◆ **Your assignment**:
Restate word for word the entries below, starting with the line with "part of another." and continuing through the line with "the table loads.". Include both of those lines and no others.

◆ **Records contained in a dataset**:
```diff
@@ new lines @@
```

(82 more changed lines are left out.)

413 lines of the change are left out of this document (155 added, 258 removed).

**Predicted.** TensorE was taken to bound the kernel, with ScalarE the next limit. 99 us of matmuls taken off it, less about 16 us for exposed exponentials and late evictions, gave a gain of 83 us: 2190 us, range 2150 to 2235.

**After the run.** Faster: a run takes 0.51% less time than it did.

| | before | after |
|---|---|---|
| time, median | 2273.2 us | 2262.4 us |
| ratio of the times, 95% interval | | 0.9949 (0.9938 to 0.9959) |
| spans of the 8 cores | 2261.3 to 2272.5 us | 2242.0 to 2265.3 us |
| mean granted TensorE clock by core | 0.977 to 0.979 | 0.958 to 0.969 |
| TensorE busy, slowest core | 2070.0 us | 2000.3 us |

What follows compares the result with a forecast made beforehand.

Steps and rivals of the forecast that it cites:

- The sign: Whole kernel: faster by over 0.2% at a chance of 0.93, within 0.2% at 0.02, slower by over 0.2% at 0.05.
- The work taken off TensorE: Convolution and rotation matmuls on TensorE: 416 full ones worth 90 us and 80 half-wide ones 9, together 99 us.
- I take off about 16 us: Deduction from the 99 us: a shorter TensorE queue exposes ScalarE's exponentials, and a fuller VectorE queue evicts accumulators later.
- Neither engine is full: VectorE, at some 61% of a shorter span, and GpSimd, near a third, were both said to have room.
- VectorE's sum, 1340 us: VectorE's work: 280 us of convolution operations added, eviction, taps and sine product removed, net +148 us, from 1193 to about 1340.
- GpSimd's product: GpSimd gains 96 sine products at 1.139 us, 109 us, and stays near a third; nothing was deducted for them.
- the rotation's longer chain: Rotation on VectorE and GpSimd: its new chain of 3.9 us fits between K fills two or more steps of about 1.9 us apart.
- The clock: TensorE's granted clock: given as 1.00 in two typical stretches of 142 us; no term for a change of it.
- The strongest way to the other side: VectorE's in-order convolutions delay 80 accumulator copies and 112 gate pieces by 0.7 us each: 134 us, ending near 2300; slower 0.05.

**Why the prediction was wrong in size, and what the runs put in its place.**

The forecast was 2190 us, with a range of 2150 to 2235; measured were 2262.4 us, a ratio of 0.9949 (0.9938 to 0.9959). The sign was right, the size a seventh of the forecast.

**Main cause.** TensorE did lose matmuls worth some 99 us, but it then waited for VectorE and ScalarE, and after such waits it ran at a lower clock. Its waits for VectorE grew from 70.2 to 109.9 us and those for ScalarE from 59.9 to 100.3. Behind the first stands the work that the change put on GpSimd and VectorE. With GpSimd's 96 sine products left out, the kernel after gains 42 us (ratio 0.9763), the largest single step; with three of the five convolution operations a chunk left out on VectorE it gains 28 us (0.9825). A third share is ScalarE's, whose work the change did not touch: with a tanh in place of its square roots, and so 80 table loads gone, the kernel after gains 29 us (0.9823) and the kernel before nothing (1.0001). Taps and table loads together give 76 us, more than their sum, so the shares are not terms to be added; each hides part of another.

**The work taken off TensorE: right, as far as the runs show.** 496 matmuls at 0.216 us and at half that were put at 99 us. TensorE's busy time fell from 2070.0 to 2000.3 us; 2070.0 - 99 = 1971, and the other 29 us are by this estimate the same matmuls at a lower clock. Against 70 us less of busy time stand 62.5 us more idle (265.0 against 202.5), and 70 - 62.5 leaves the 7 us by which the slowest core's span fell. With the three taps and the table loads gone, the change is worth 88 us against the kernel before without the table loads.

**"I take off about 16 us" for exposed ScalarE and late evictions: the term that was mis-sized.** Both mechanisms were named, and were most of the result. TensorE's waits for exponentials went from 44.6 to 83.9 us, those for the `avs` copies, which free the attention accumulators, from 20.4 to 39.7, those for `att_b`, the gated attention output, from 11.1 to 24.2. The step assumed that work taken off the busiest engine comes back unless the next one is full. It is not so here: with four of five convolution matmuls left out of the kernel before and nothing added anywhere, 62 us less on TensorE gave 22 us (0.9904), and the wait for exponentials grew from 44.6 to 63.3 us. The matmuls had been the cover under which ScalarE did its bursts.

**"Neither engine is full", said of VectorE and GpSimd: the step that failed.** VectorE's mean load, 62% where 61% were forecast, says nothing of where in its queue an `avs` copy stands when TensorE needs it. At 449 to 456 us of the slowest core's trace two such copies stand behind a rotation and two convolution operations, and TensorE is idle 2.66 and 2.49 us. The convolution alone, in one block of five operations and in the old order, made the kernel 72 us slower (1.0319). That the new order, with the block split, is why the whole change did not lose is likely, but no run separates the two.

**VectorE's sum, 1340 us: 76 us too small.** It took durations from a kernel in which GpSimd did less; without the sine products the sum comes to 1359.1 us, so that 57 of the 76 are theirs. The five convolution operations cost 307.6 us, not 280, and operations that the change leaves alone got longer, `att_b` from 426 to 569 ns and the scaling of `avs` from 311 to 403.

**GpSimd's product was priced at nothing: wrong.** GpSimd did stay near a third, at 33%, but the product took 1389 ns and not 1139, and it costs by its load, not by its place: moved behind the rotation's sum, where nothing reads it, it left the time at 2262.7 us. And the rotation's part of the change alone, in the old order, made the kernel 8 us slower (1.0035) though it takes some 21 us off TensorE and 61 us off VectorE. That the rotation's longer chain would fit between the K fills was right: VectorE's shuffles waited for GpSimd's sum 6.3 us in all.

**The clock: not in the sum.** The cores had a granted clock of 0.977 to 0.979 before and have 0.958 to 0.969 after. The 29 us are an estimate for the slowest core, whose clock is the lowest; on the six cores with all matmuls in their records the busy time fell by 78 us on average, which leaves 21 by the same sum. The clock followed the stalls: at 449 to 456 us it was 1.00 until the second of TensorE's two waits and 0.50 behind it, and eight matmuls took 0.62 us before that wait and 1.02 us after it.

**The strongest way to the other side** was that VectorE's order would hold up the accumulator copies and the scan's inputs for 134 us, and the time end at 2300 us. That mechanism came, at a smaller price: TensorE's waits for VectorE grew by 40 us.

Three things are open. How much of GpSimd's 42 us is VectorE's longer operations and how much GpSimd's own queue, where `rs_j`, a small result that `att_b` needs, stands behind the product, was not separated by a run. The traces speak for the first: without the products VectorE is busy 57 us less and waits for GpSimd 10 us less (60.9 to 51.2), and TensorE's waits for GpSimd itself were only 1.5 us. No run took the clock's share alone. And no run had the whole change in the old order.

◆ **Solution**:
**Main cause.** TensorE did lose matmuls worth some 99 us, but it then waited for VectorE and ScalarE, and after such waits it ran at a lower clock. Its waits for VectorE grew from 70.2 to 109.9 us and those for ScalarE from 59.9 to 100.3. Behind the first stands the work that the change put on GpSimd and VectorE. With GpSimd's 96 sine products left out, the kernel after gains 42 us (ratio 0.9763), the largest single step; with three of the five convolution operations a chunk left out on VectorE it gains 28 us (0.9825). A third share is ScalarE's, whose work the change did not touch: with a tanh in place of its square roots, and so 80 table loads gone, the kernel after gains 29 us (0.9823) and the kernel before nothing (1.0001). Taps and table loads together give 76 us, more than their sum, so the shares are not terms to be added; each hides part of another.

**The work taken off TensorE: right, as far as the runs show.** 496 matmuls at 0.216 us and at half that were put at 99 us. TensorE's busy time fell from 2070.0 to 2000.3 us; 2070.0 - 99 = 1971, and the other 29 us are by this estimate the same matmuls at a lower clock. Against 70 us less of busy time stand 62.5 us more idle (265.0 against 202.5), and 70 - 62.5 leaves the 7 us by which the slowest core's span fell. With the three taps and the table loads gone, the change is worth 88 us against the kernel before without the table loads.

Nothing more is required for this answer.